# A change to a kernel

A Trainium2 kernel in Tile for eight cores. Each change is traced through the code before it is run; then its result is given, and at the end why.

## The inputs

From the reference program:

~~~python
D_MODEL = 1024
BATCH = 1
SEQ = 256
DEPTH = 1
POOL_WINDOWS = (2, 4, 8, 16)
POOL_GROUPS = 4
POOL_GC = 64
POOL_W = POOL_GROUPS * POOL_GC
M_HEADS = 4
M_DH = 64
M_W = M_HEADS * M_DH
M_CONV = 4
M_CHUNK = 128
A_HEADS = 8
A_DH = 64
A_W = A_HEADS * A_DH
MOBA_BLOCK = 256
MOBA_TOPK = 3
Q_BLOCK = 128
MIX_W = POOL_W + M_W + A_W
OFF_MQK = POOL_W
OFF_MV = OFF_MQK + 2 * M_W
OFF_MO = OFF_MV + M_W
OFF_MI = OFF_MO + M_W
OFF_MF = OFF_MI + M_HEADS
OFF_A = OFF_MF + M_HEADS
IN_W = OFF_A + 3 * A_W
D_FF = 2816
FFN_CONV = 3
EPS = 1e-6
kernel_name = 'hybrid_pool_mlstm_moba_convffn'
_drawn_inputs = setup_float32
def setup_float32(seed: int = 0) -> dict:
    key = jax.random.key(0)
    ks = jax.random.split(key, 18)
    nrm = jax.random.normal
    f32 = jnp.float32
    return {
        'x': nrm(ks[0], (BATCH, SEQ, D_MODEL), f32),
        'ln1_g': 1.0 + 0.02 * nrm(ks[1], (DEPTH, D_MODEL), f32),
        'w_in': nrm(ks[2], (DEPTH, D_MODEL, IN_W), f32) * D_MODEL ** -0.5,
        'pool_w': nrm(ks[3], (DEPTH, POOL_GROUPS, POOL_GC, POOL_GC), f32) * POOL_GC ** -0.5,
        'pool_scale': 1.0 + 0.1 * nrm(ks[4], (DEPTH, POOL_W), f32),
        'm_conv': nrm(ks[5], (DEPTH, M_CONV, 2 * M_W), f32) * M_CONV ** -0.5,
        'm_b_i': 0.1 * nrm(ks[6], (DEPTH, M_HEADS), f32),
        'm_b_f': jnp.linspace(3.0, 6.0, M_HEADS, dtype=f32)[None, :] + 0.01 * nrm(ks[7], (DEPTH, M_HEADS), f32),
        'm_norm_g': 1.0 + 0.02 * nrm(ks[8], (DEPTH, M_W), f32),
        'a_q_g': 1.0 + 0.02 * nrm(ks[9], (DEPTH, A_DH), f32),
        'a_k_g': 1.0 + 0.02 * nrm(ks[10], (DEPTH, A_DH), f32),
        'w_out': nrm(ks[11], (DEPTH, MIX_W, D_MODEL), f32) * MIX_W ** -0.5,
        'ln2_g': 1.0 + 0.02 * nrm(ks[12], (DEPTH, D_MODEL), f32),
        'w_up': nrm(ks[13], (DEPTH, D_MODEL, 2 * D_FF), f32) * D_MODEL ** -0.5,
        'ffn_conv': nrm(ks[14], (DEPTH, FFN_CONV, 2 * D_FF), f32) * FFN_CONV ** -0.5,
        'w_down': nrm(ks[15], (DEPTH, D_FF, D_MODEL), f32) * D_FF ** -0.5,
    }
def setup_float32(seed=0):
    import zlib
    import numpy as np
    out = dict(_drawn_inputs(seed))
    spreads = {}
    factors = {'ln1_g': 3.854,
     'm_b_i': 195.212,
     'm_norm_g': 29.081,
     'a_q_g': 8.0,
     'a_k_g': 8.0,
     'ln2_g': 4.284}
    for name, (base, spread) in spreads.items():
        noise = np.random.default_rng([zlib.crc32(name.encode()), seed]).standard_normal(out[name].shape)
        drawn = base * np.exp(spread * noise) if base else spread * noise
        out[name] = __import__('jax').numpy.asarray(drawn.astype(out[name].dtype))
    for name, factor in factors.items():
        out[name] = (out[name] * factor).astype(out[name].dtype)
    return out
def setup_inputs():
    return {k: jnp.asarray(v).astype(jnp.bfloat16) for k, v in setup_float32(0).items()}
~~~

+ + + + +

Aim of the task:
Set down, exactly as they stand above, the lines starting with the line with "MIX_W, D_MODEL), f32)" and going on through the line with "out = dict(_drawn_inputs(seed))", and no others.

Your response:
        'w_out': nrm(ks[11], (DEPTH, MIX_W, D_MODEL), f32) * MIX_W ** -0.5,
        'ln2_g': 1.0 + 0.02 * nrm(ks[12], (DEPTH, D_MODEL), f32),
        'w_up': nrm(ks[13], (DEPTH, D_MODEL, 2 * D_FF), f32) * D_MODEL ** -0.5,
        'ffn_conv': nrm(ks[14], (DEPTH, FFN_CONV, 2 * D_FF), f32) * FFN_CONV ** -0.5,
        'w_down': nrm(ks[15], (DEPTH, D_FF, D_MODEL), f32) * D_FF ** -0.5,
    }
def setup_float32(seed=0):
    import zlib
    import numpy as np
    out = dict(_drawn_inputs(seed))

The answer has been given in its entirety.